Exercise aim:
Where "WORDER" occurs in a line of the entries below, copy that line.

Input material:

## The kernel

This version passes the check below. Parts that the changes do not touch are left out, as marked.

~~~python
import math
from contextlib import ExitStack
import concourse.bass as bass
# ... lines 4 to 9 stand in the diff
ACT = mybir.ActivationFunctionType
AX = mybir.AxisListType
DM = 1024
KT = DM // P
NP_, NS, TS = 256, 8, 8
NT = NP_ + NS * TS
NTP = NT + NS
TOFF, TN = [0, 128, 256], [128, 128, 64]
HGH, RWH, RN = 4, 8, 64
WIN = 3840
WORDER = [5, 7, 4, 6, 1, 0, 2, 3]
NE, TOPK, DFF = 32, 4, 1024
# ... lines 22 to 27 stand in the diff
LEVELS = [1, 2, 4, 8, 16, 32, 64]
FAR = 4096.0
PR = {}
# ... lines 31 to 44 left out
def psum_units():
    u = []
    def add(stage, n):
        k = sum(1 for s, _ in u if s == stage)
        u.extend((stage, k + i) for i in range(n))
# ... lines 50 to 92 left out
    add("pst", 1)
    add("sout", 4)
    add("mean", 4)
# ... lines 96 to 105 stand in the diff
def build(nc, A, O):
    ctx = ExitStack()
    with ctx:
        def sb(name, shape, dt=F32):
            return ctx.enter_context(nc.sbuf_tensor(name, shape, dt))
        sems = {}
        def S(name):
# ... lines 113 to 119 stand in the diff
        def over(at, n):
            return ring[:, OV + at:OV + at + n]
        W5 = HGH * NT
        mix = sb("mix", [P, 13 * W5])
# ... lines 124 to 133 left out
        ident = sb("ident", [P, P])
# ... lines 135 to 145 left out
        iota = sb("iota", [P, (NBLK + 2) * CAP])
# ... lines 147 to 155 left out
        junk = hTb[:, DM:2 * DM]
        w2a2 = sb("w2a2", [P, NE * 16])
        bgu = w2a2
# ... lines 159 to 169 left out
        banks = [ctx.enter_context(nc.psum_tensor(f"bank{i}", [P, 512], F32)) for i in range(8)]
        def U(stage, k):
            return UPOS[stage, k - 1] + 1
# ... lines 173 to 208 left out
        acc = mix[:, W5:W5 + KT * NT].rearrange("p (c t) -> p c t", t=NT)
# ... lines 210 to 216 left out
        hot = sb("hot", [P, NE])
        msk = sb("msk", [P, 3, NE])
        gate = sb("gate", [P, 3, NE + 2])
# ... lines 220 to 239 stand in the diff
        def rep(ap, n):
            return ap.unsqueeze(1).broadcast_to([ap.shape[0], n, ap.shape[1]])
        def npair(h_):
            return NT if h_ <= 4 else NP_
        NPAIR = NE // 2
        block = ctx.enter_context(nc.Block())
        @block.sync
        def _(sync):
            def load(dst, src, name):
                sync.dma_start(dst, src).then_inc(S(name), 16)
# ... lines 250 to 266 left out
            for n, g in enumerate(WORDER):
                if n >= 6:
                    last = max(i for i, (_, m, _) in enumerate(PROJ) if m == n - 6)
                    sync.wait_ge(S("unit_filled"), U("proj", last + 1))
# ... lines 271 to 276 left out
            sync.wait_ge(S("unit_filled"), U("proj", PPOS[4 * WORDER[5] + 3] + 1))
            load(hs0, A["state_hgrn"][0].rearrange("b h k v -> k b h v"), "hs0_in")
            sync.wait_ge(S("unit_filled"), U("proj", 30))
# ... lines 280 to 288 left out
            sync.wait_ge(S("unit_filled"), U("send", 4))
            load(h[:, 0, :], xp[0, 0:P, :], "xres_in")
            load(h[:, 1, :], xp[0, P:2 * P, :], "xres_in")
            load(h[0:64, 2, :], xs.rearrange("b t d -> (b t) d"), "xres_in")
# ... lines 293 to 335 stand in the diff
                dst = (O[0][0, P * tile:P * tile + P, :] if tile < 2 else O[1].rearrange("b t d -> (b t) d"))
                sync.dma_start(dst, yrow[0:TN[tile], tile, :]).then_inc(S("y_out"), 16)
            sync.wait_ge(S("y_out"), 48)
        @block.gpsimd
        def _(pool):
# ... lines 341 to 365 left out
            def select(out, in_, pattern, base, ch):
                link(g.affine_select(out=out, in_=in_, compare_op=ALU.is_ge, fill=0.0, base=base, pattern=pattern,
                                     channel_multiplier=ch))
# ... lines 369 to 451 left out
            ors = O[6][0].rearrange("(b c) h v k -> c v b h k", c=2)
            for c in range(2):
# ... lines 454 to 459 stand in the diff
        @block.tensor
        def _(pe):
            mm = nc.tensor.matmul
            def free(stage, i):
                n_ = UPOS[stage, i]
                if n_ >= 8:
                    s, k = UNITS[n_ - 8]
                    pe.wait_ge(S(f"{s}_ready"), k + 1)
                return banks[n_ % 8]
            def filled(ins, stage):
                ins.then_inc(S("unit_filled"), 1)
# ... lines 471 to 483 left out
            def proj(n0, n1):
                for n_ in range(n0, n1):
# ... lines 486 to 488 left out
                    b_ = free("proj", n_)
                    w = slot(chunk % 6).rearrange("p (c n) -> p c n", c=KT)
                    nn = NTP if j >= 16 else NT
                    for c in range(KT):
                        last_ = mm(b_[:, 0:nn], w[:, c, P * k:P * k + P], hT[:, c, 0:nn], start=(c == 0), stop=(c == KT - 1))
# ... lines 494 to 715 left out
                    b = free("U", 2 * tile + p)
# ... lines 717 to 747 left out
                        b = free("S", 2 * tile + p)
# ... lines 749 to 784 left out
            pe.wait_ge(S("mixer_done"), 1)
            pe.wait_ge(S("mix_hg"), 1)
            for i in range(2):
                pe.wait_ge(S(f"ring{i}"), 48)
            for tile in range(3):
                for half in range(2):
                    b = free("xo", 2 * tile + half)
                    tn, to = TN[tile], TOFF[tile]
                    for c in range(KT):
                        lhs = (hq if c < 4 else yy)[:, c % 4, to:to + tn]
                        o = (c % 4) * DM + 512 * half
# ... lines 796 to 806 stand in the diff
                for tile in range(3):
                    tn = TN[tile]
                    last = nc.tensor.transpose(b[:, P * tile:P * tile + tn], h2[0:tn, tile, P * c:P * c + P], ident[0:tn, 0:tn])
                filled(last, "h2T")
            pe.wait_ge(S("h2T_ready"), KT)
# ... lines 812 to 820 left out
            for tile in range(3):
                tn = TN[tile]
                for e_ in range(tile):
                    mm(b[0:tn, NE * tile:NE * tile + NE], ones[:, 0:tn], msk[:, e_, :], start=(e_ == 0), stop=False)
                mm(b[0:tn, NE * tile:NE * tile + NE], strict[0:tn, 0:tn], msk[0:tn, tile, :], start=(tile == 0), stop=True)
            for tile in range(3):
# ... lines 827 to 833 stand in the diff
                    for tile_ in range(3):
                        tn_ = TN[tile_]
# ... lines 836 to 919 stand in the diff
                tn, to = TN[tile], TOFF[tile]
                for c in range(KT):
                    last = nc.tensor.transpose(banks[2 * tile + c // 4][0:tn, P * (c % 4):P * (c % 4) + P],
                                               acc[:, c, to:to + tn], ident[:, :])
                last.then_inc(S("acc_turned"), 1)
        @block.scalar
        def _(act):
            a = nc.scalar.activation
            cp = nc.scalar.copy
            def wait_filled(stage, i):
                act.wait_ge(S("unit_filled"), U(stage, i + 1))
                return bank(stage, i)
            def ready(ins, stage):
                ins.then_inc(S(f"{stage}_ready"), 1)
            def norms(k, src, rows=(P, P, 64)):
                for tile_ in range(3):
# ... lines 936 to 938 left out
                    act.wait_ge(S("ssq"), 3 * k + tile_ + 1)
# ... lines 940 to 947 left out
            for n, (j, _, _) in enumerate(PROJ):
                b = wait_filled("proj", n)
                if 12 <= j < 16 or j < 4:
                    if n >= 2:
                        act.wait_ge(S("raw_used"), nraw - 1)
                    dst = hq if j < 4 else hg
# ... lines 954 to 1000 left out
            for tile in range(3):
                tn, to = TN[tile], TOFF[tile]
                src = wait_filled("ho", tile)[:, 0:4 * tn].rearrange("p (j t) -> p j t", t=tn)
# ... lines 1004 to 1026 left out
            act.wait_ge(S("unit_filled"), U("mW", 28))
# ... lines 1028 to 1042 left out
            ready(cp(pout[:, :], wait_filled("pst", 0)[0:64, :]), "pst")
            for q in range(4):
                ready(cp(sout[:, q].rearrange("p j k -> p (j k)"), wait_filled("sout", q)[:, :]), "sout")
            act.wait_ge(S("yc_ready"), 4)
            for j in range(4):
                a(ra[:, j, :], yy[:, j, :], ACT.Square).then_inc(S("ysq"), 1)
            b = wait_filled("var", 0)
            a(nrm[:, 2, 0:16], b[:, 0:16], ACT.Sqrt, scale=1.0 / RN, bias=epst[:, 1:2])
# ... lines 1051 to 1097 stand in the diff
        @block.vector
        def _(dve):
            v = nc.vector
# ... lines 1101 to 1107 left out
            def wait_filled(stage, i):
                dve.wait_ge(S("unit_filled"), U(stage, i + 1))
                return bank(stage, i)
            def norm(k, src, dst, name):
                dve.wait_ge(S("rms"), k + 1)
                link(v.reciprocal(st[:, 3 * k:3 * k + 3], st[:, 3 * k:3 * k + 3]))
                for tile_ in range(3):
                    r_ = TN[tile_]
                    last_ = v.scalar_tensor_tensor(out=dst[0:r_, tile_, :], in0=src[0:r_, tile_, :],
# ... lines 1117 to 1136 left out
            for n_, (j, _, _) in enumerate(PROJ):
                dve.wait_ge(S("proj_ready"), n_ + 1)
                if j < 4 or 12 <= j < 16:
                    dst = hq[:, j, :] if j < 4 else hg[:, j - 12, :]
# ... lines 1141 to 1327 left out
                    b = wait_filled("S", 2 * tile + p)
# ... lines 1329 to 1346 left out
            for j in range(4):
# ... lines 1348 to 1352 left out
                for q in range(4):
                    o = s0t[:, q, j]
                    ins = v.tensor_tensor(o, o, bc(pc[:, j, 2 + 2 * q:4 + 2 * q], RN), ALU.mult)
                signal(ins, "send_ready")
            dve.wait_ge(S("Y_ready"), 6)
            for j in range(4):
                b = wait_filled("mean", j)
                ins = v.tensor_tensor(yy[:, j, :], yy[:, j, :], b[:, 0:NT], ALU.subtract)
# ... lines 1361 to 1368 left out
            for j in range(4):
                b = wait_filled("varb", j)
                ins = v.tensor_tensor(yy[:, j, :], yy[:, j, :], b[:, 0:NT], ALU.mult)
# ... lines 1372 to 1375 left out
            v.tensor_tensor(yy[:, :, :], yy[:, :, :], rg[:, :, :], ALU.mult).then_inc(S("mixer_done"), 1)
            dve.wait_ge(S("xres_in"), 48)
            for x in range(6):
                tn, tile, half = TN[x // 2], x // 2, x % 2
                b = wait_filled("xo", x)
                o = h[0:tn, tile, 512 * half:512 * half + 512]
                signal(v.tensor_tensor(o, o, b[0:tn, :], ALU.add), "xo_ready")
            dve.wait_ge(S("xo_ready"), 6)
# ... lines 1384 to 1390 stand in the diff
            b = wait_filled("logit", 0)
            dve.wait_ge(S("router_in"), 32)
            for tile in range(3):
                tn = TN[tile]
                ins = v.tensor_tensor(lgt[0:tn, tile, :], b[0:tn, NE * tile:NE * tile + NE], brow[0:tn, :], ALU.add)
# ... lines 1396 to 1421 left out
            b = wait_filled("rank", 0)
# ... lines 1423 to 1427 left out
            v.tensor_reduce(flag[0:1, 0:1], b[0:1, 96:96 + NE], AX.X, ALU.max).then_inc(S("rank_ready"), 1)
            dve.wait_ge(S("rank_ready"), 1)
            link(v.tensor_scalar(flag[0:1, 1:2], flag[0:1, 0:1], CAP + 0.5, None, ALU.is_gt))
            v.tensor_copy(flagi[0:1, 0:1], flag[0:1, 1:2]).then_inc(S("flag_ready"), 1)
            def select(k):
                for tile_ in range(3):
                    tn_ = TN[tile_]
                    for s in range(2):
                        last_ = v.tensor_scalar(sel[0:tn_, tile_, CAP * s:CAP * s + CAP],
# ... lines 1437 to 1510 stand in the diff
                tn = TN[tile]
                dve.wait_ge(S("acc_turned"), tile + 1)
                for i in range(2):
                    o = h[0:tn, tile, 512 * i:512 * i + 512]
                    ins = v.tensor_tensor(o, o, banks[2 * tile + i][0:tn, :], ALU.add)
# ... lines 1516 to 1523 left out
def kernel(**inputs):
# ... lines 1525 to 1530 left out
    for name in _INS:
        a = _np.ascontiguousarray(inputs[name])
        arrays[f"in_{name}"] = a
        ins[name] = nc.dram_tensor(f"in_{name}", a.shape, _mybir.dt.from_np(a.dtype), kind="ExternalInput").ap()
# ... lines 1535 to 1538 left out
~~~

Exercise answer:
WORDER = [5, 7, 4, 6, 1, 0, 2, 3]
            for n, g in enumerate(WORDER):
            sync.wait_ge(S("unit_filled"), U("proj", PPOS[4 * WORDER[5] + 3] + 1))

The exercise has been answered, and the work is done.